* _WHAT YOU NEED TO DO_
In the entries that follow, find the line containing "ffn(int(layer[3:]))"; from there, copy every line exactly through the line containing "- ACT: the DMA".

* _DATA EXCERPTS_
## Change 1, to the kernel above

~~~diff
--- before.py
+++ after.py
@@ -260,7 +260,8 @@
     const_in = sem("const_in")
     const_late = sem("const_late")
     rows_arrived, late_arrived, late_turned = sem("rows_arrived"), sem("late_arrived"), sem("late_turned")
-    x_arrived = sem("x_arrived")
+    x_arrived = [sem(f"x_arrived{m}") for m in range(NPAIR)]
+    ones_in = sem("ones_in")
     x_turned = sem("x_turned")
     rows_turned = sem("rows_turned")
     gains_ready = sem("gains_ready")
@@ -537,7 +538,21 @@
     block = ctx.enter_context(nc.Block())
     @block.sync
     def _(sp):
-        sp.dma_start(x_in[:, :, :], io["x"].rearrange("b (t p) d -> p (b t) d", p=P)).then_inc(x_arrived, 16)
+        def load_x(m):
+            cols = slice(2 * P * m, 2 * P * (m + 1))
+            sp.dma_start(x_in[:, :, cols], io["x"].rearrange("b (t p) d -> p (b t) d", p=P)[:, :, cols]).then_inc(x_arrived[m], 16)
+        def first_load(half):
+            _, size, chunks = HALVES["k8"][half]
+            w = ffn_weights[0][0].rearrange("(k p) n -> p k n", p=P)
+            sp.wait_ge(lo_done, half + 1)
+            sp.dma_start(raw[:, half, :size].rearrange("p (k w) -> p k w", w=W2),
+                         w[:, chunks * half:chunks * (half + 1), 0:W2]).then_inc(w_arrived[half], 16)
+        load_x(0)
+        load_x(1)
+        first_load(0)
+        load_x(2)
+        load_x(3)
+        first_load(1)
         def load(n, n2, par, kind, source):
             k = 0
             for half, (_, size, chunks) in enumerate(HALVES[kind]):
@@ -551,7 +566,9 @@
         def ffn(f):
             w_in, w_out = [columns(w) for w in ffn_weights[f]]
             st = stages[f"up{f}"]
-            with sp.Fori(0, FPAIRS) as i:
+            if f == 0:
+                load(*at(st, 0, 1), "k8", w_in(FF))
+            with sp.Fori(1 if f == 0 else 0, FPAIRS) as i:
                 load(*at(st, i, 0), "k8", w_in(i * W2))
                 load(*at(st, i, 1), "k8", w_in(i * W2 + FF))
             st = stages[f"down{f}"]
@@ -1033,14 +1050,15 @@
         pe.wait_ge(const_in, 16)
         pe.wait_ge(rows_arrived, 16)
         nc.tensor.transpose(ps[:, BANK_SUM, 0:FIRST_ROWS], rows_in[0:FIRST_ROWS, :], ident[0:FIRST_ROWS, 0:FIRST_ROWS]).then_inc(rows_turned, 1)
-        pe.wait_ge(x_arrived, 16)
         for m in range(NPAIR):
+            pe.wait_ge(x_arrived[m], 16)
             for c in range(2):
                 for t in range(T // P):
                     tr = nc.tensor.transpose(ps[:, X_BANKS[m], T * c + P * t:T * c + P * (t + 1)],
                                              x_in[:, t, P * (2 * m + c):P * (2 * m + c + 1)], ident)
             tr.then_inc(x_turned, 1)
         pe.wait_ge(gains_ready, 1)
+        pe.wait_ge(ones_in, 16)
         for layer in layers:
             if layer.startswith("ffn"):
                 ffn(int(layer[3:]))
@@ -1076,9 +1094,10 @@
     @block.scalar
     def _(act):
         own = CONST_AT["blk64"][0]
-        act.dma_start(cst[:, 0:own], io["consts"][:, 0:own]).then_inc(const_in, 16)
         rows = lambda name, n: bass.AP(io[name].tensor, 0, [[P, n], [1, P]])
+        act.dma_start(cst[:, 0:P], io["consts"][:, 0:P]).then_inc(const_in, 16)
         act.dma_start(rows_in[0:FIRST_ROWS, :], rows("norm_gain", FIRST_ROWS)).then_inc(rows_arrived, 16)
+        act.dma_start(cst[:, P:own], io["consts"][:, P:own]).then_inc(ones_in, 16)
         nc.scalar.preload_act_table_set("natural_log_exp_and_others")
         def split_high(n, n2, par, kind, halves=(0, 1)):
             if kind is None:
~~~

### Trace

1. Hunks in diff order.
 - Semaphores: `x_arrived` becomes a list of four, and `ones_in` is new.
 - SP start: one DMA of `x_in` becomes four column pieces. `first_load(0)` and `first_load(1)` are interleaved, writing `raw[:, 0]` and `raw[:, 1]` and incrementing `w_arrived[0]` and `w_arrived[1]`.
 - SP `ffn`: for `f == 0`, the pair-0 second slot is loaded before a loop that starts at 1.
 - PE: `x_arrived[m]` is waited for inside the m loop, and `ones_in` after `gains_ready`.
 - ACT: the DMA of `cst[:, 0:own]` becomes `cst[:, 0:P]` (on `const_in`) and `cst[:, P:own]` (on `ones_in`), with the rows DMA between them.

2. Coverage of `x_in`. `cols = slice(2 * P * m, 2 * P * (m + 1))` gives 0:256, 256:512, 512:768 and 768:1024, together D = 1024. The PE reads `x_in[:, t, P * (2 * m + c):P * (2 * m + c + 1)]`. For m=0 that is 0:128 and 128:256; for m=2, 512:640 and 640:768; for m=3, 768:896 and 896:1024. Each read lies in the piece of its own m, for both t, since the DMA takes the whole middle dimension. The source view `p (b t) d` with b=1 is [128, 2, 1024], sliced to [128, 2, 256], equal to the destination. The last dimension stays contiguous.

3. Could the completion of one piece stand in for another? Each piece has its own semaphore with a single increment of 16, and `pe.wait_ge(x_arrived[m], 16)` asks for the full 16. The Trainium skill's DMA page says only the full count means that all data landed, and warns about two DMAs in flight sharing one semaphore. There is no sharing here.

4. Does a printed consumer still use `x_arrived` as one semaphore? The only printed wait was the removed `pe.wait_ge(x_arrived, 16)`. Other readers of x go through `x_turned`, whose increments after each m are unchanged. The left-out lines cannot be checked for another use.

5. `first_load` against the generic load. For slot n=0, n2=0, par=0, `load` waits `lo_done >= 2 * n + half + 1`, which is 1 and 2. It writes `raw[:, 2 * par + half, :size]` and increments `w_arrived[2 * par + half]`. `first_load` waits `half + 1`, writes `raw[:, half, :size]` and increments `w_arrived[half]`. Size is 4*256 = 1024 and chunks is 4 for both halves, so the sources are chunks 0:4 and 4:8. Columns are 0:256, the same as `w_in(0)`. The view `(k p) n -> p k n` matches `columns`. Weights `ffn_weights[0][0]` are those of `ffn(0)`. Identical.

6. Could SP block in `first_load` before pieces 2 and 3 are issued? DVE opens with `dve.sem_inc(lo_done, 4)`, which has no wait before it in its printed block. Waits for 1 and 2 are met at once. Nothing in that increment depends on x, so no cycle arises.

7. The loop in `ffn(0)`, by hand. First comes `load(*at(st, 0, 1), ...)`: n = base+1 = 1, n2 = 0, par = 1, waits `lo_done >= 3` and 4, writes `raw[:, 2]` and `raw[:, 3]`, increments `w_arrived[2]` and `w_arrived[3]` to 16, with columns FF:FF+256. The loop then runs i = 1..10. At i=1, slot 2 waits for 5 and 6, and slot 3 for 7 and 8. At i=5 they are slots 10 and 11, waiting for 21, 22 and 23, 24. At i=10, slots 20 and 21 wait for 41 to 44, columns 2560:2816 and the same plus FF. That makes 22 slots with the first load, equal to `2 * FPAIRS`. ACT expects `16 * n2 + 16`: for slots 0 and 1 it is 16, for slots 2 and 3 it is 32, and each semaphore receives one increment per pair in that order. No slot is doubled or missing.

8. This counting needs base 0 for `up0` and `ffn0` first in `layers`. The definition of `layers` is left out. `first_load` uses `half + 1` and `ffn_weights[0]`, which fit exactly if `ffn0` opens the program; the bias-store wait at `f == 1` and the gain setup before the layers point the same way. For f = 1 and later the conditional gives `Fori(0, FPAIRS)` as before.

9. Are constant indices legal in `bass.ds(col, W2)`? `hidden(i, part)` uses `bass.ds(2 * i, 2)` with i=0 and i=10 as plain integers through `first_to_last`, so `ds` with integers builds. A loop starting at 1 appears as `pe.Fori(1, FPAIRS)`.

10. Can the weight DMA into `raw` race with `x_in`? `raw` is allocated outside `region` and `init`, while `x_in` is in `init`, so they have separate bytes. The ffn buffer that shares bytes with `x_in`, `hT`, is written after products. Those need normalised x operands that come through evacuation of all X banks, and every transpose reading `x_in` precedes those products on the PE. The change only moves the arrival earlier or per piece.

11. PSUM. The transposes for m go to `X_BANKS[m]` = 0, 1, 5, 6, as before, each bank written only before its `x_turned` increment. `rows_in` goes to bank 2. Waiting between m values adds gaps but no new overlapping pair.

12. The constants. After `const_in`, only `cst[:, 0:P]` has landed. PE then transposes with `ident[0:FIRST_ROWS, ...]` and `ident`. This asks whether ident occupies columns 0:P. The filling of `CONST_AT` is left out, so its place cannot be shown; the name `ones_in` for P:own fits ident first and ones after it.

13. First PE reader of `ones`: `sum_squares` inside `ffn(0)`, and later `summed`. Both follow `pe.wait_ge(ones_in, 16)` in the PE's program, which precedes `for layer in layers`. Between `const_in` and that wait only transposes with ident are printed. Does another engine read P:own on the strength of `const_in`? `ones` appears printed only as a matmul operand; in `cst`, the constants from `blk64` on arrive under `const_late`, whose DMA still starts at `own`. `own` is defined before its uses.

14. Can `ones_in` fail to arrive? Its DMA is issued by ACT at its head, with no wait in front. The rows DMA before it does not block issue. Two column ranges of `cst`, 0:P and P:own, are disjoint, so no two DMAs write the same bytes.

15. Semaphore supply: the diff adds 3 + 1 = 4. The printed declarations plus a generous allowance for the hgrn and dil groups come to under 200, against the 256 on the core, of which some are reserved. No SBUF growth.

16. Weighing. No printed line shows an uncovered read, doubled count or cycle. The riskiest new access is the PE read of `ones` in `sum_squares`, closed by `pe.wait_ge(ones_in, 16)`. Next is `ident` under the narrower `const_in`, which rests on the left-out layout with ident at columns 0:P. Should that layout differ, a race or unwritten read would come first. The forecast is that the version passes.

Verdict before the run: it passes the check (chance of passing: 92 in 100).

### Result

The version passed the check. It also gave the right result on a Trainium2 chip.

* _ANSWER AREA_
                 ffn(int(layer[3:]))
@@ -1076,9 +1094,10 @@
     @block.scalar
     def _(act):
         own = CONST_AT["blk64"][0]
-        act.dma_start(cst[:, 0:own], io["consts"][:, 0:own]).then_inc(const_in, 16)
         rows = lambda name, n: bass.AP(io[name].tensor, 0, [[P, n], [1, P]])
+        act.dma_start(cst[:, 0:P], io["consts"][:, 0:P]).then_inc(const_in, 16)
         act.dma_start(rows_in[0:FIRST_ROWS, :], rows("norm_gain", FIRST_ROWS)).then_inc(rows_arrived, 16)
+        act.dma_start(cst[:, P:own], io["consts"][:, P:own]).then_inc(ones_in, 16)
         nc.scalar.preload_act_table_set("natural_log_exp_and_others")
         def split_high(n, n2, par, kind, halves=(0, 1)):
             if kind is None:
~~~

### Trace

1. Hunks in diff order.
 - Semaphores: `x_arrived` becomes a list of four, and `ones_in` is new.
 - SP start: one DMA of `x_in` becomes four column pieces. `first_load(0)` and `first_load(1)` are interleaved, writing `raw[:, 0]` and `raw[:, 1]` and incrementing `w_arrived[0]` and `w_arrived[1]`.
 - SP `ffn`: for `f == 0`, the pair-0 second slot is loaded before a loop that starts at 1.
 - PE: `x_arrived[m]` is waited for inside the m loop, and `ones_in` after `gains_ready`.
 - ACT: the DMA of `cst[:, 0:own]` becomes `cst[:, 0:P]` (on `const_in`) and `cst[:, P:own]` (on `ones_in`), with the rows DMA between them.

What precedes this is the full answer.